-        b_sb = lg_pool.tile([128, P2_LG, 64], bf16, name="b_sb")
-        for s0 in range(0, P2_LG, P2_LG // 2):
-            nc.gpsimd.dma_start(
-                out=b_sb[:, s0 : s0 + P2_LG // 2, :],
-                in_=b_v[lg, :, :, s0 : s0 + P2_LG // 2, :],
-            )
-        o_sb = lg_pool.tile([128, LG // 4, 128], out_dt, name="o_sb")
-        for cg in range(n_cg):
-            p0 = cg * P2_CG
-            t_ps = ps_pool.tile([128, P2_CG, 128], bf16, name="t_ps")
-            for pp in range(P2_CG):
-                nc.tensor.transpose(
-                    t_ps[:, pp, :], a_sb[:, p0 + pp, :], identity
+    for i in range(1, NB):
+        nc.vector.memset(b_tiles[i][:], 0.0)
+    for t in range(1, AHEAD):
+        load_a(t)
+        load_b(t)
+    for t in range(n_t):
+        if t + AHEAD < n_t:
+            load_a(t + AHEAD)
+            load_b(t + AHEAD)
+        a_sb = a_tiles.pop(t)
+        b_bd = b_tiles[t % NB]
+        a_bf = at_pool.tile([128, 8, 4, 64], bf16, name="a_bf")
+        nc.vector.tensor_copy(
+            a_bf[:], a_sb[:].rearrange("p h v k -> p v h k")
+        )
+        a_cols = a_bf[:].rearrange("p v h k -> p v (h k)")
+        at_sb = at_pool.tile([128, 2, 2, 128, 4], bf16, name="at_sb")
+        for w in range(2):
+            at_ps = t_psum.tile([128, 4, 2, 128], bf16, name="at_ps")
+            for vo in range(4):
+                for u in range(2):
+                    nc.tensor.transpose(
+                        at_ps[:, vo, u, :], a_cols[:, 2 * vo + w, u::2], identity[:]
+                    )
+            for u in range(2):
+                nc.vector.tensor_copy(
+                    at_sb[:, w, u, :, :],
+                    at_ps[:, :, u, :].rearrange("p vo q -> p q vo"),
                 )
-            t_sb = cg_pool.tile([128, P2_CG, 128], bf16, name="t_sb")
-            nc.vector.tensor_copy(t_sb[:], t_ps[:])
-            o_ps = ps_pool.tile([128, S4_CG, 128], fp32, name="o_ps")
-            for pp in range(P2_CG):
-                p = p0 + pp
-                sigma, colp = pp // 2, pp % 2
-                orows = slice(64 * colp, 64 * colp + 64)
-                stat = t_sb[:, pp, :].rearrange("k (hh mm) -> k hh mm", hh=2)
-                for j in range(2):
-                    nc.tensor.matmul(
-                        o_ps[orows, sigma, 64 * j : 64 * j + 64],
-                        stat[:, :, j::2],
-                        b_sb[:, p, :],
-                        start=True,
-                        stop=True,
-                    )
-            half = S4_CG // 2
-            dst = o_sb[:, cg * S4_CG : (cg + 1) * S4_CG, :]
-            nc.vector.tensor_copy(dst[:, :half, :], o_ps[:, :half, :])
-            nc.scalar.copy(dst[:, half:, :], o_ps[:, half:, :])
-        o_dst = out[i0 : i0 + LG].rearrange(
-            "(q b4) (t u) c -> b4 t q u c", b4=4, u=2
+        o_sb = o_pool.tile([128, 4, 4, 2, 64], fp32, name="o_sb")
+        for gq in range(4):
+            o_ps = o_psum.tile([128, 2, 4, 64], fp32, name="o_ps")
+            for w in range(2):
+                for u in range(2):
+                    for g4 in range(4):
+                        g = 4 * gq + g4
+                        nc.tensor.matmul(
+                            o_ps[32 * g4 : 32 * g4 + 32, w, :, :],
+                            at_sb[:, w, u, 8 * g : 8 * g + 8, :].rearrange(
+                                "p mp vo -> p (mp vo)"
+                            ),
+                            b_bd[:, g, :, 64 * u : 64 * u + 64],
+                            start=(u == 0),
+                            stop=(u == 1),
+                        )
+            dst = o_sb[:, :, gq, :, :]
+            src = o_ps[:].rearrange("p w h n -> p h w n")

ABOUT THIS EXERCISE:
The count of lines in the records above holding the word "rearrange" should be reported as a number, with nothing added.

REPLY TO THE TASK:
7